*Task to complete:* If a line in the data below contains "expected", copy it.

*Extracted information:*
>>>

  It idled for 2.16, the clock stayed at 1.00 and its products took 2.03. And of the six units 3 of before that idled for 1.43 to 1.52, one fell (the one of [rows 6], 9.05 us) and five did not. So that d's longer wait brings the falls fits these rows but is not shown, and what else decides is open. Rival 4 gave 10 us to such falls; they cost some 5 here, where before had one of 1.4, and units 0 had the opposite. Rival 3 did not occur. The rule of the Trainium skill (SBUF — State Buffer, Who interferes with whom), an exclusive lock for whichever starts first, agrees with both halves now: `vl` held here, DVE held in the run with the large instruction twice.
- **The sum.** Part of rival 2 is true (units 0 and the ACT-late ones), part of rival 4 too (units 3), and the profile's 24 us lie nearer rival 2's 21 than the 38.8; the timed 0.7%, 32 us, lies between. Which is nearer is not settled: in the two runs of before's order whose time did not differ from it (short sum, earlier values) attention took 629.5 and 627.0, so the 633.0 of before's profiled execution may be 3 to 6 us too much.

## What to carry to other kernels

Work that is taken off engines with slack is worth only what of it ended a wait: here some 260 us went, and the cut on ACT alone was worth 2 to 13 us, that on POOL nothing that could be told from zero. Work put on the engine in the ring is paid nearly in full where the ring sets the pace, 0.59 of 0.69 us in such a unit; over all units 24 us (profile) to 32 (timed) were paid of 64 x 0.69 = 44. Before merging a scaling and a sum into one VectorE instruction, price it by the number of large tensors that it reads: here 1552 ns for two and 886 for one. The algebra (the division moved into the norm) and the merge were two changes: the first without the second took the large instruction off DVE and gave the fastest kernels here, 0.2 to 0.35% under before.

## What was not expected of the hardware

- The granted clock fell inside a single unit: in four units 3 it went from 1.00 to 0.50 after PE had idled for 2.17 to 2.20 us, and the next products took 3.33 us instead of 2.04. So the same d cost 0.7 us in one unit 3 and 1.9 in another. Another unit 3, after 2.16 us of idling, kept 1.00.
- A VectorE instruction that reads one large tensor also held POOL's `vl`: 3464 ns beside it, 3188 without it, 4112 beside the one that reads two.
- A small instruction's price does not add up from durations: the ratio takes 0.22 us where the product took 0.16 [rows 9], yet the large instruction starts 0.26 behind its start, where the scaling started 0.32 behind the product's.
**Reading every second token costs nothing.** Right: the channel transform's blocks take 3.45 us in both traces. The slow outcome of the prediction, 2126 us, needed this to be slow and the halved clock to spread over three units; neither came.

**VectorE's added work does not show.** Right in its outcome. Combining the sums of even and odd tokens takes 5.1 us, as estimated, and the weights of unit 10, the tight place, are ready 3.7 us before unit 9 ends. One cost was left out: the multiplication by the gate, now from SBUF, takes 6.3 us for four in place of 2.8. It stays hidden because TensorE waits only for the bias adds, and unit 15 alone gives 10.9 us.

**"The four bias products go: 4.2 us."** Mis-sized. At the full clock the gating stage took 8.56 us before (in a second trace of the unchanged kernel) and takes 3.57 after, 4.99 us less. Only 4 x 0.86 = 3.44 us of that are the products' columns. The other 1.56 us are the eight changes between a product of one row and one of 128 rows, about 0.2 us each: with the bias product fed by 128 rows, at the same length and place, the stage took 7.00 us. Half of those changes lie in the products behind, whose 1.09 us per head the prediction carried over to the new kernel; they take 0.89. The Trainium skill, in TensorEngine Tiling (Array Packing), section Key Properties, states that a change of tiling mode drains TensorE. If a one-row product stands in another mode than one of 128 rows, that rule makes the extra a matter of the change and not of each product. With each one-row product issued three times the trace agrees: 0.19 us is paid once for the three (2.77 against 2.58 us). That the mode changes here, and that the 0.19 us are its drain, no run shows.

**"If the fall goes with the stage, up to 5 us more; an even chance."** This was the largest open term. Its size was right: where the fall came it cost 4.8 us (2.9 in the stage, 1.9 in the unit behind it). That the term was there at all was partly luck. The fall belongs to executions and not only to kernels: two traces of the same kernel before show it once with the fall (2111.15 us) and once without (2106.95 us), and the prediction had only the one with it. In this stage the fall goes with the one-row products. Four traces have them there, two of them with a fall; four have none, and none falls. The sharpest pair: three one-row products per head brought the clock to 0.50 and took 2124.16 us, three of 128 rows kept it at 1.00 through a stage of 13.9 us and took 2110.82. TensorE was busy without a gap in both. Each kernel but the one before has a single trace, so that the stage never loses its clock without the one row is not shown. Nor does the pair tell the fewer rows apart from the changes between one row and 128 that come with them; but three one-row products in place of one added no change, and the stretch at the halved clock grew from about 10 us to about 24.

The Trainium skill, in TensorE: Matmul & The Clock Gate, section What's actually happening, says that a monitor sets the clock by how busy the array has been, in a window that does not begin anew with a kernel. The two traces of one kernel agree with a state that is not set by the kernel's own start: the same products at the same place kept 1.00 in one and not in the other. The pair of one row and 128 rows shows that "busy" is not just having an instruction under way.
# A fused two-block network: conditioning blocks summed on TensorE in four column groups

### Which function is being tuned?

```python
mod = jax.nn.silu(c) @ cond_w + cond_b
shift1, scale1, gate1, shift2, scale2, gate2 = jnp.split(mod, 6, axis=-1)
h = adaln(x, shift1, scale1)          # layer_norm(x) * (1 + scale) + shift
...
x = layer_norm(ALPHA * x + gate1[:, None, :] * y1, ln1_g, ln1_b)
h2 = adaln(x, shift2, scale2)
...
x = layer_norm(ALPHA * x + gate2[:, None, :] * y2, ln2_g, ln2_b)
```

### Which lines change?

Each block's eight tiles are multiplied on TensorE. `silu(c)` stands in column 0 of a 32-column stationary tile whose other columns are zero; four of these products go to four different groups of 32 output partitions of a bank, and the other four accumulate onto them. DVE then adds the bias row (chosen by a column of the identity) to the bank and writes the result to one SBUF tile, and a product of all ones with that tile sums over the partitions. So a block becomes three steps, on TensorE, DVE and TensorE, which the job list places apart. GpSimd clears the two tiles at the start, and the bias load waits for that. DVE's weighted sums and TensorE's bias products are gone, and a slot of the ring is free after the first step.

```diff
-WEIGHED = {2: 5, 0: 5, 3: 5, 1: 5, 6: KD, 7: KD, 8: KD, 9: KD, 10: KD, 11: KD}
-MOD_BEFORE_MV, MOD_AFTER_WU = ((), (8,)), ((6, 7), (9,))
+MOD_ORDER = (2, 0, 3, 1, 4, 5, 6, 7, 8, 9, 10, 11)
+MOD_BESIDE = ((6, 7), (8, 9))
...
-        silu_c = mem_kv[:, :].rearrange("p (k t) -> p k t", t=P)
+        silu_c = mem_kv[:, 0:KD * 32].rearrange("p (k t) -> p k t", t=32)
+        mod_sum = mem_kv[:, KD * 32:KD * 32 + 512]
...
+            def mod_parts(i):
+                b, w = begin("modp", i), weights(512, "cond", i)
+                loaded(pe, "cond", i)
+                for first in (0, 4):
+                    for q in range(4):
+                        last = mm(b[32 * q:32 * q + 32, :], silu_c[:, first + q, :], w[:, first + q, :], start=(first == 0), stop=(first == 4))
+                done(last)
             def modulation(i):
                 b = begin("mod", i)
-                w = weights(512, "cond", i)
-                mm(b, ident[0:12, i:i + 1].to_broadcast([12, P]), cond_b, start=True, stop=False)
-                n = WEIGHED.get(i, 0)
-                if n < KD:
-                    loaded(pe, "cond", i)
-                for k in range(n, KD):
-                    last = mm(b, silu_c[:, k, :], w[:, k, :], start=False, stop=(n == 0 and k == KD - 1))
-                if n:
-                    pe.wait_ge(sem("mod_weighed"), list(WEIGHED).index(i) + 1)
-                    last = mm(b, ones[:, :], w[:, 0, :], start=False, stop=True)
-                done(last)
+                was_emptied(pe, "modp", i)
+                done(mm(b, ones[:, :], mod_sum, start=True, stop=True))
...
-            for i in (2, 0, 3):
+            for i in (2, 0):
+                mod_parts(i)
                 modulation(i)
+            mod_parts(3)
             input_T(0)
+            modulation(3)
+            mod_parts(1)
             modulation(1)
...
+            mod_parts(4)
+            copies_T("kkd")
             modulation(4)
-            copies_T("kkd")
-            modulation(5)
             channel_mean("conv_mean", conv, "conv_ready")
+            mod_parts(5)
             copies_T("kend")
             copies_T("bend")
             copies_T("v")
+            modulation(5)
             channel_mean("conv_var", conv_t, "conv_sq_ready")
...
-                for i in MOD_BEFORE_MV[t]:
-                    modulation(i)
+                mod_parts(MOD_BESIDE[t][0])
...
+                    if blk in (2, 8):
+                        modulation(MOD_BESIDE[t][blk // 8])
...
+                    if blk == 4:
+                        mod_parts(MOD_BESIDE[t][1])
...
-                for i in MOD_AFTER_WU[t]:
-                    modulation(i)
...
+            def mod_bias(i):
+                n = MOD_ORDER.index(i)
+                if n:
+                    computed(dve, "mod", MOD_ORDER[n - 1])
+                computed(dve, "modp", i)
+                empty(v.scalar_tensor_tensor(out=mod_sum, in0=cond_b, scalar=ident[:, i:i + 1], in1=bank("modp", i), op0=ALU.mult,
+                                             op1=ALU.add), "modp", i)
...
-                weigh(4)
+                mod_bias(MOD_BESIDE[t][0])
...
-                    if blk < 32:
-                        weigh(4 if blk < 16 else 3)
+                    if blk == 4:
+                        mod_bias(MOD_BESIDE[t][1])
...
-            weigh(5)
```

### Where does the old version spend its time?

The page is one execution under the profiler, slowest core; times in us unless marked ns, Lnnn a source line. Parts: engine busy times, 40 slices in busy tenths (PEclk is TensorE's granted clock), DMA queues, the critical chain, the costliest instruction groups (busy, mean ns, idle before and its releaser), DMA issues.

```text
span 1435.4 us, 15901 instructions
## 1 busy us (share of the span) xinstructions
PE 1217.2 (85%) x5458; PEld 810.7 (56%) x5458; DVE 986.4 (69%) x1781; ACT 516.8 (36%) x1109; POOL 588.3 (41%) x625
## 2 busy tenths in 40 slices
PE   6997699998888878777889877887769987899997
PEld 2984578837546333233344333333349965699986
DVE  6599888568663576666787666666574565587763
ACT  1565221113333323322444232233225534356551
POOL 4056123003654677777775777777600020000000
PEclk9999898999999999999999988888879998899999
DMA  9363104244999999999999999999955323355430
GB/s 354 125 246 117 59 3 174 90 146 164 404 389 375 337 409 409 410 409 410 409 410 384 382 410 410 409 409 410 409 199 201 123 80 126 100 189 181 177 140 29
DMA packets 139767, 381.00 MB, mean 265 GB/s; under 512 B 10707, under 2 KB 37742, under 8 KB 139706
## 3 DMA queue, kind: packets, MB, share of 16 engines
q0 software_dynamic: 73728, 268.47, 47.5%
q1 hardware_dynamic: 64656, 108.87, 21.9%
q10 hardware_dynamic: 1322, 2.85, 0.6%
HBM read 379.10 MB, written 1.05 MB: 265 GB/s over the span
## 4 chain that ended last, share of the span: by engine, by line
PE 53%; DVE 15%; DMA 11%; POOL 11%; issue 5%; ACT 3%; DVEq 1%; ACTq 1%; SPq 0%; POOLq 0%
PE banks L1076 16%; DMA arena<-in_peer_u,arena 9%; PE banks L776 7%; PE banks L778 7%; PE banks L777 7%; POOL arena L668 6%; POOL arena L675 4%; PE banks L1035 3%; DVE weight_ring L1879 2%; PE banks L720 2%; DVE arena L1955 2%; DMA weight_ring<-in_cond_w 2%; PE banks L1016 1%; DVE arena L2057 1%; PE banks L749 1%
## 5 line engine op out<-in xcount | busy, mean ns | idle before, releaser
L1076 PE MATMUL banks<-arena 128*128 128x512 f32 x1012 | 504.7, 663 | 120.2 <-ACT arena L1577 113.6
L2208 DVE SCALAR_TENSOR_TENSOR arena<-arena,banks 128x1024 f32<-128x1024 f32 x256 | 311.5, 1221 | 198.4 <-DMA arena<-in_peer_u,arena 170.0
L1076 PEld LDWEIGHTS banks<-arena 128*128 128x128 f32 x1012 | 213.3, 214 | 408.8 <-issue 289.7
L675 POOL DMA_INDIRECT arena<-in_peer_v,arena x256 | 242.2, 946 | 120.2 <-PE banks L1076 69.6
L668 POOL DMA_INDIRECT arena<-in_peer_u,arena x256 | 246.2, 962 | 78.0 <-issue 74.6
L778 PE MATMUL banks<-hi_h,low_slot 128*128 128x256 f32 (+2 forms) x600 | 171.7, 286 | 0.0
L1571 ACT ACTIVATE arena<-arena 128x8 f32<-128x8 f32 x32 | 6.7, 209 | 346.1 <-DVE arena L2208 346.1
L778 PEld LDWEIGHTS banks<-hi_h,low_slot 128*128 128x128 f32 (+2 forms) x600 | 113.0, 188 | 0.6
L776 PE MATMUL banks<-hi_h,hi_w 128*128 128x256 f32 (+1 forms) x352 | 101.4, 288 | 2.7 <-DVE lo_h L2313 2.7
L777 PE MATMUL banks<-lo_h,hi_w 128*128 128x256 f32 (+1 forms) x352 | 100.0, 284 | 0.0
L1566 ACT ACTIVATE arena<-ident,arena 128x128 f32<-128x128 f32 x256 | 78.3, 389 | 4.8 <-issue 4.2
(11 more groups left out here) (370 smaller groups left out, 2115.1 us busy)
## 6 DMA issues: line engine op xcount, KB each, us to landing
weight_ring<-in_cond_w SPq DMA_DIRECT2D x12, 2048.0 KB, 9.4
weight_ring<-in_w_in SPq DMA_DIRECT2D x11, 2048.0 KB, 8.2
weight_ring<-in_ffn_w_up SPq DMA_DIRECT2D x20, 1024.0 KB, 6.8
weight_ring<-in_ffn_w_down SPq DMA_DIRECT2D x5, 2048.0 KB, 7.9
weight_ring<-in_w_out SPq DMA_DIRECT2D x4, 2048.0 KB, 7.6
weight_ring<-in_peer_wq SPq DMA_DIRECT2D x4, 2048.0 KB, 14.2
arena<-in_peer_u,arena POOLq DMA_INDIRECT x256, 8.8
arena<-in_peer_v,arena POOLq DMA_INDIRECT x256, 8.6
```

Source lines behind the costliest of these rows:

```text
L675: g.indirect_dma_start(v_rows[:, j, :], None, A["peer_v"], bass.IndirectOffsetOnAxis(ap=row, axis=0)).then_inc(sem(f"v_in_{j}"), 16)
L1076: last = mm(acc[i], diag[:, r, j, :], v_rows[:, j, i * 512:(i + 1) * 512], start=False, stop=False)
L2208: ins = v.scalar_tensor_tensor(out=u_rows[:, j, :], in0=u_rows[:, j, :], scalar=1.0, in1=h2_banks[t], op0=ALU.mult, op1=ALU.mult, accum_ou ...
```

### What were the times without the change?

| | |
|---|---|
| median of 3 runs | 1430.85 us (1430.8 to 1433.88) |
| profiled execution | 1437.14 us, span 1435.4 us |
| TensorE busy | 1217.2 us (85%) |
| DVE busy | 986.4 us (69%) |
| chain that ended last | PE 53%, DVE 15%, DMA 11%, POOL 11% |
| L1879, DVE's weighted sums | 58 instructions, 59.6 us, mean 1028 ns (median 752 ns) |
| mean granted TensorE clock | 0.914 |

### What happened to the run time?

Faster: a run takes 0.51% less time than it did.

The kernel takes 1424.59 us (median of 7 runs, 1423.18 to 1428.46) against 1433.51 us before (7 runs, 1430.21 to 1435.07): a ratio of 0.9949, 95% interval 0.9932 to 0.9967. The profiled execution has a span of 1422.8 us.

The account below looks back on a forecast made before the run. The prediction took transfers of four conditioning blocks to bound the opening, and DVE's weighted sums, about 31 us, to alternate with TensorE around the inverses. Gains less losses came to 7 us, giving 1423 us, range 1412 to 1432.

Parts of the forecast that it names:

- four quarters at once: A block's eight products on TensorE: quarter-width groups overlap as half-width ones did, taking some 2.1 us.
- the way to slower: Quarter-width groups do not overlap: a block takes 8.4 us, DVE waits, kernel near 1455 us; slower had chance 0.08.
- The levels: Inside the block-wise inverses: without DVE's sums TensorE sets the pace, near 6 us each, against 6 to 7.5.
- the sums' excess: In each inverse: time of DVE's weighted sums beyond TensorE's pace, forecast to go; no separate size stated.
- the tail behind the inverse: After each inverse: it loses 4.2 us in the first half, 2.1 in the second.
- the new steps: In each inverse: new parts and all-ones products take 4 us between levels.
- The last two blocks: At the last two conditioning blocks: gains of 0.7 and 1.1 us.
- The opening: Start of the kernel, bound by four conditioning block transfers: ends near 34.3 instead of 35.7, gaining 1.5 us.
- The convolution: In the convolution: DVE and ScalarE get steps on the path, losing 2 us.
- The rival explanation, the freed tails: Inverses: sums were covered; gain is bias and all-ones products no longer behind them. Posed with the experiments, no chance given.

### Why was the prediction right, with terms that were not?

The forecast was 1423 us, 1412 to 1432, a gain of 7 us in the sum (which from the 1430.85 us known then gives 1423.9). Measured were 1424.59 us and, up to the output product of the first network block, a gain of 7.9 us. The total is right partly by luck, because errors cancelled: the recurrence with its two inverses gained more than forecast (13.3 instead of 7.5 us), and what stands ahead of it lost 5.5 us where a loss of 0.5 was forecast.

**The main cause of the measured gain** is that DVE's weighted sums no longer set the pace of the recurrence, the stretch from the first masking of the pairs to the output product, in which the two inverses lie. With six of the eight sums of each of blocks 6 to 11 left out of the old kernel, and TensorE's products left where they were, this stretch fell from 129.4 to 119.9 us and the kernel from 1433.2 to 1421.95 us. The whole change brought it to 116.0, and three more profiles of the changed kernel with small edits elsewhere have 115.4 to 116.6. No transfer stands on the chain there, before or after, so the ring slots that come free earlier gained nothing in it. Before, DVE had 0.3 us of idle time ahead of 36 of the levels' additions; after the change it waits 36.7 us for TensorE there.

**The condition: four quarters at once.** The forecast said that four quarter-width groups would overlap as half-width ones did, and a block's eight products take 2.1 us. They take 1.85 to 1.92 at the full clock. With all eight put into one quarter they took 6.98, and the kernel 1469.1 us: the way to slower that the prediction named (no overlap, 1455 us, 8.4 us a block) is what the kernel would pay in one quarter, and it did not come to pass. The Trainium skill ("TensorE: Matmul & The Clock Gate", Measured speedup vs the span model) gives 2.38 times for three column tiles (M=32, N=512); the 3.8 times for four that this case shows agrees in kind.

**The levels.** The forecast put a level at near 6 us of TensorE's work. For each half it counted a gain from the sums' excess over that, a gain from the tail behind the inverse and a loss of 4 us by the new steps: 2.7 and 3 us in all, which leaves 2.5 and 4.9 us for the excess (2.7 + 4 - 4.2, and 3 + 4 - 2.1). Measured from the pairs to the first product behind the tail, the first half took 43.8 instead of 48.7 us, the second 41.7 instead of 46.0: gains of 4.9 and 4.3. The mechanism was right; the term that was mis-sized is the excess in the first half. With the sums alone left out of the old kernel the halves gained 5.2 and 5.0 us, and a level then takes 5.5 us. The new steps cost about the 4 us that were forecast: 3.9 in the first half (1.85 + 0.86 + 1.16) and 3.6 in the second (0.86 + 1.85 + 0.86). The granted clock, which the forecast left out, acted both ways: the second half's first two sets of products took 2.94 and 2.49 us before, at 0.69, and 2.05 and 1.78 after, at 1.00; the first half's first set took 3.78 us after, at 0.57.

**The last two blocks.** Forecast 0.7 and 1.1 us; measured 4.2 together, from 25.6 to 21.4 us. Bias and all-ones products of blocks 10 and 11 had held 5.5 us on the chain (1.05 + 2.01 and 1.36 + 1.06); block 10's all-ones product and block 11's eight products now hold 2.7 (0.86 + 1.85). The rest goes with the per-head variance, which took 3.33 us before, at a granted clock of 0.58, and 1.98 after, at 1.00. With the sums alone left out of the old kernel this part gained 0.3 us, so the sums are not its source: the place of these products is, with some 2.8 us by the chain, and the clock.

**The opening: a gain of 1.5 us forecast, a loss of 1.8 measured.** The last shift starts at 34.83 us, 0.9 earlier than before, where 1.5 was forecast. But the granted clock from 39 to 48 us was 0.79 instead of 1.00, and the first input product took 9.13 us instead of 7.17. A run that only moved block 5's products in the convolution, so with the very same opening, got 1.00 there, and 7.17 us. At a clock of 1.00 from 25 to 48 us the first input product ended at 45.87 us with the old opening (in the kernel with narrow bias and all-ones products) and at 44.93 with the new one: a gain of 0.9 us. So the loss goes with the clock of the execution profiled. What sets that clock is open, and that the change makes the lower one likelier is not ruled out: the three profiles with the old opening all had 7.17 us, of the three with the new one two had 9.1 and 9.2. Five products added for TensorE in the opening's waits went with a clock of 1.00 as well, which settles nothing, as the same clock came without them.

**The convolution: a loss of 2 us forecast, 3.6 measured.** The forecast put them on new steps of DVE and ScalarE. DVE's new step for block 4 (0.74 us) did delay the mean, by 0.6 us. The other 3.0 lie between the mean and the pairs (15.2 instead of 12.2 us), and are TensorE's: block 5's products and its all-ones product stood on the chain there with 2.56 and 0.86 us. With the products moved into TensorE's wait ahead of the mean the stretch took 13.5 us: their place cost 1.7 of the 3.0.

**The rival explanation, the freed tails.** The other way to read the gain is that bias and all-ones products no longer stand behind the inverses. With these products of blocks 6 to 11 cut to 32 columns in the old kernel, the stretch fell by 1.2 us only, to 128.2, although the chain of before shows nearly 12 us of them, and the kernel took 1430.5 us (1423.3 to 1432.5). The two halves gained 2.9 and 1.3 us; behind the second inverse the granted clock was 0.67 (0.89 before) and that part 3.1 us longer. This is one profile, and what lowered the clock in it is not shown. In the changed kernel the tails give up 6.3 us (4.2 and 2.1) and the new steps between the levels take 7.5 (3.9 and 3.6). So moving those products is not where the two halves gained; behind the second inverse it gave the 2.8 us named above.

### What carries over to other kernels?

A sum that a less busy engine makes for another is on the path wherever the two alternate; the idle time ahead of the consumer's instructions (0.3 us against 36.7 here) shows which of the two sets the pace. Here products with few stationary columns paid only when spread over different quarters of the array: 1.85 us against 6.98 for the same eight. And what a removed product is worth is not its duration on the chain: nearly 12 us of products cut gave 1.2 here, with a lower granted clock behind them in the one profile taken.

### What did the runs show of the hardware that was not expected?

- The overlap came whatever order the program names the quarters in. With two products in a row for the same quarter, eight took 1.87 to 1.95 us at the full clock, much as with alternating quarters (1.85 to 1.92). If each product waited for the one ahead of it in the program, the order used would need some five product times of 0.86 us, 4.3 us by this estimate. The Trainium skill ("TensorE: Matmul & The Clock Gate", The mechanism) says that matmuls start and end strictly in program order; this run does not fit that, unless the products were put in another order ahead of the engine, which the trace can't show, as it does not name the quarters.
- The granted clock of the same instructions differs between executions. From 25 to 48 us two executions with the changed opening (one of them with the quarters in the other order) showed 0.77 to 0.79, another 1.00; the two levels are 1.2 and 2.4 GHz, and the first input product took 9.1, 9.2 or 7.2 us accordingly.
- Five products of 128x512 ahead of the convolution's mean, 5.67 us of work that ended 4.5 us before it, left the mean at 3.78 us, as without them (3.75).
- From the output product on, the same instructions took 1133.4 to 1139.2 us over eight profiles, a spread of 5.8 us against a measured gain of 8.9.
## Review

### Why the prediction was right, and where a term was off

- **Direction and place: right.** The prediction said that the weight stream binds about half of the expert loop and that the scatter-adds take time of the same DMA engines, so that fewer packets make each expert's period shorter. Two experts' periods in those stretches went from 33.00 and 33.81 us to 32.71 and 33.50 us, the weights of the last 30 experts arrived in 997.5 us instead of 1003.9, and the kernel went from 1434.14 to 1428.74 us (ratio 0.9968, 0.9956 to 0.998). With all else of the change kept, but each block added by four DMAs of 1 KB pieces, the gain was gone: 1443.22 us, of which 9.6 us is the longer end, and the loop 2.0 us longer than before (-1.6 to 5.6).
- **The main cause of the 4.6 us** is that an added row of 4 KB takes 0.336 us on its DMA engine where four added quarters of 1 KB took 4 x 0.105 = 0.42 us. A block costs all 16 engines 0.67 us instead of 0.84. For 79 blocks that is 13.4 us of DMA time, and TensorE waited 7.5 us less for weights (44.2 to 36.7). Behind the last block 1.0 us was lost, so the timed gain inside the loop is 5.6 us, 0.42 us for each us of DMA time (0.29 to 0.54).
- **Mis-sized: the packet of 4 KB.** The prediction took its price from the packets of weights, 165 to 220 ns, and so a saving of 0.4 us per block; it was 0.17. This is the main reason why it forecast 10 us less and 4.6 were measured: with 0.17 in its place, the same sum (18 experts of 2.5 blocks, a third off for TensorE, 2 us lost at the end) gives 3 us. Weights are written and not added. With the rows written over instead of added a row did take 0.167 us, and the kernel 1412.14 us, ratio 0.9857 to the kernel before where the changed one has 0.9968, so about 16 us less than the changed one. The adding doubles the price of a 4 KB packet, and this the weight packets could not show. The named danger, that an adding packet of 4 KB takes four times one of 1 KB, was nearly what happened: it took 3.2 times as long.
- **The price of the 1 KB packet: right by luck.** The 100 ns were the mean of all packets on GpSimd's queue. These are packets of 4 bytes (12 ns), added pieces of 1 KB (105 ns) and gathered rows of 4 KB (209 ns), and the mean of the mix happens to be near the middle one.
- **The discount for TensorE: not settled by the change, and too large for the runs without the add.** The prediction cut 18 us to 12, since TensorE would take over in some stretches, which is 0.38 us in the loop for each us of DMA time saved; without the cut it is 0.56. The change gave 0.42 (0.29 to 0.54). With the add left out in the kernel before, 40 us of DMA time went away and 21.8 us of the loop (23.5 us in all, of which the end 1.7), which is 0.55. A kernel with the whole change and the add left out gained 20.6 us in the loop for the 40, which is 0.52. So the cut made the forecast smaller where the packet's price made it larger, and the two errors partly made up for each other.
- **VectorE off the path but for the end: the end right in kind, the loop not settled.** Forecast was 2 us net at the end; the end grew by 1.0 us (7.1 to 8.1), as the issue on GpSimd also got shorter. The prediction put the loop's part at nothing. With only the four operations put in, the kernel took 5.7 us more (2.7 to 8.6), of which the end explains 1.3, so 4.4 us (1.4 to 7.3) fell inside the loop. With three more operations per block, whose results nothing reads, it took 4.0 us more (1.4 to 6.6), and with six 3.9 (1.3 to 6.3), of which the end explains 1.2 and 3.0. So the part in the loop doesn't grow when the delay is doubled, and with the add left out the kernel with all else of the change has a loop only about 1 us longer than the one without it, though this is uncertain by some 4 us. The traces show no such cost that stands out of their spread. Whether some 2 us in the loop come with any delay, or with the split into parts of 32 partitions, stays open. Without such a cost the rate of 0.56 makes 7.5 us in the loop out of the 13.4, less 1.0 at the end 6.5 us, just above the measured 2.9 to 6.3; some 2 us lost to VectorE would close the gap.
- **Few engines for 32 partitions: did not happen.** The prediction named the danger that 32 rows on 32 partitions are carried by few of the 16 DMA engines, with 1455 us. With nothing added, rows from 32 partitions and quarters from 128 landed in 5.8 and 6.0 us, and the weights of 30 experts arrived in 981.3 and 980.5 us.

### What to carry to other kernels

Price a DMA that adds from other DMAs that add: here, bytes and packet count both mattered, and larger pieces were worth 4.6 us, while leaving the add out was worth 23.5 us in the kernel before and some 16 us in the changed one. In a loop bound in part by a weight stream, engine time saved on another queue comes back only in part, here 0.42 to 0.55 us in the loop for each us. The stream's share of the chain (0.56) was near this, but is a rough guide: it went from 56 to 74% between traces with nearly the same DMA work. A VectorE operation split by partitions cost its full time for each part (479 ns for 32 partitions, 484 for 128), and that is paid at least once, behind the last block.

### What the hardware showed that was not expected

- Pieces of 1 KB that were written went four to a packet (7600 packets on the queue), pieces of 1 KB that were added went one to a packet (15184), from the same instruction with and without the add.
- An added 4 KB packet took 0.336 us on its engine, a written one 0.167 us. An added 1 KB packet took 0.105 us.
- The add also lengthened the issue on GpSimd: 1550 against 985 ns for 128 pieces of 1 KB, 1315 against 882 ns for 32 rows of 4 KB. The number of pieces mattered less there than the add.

<<<

*Finished task:*
## What was not expected of the hardware
### What did the runs show of the hardware that was not expected?
### What the hardware showed that was not expected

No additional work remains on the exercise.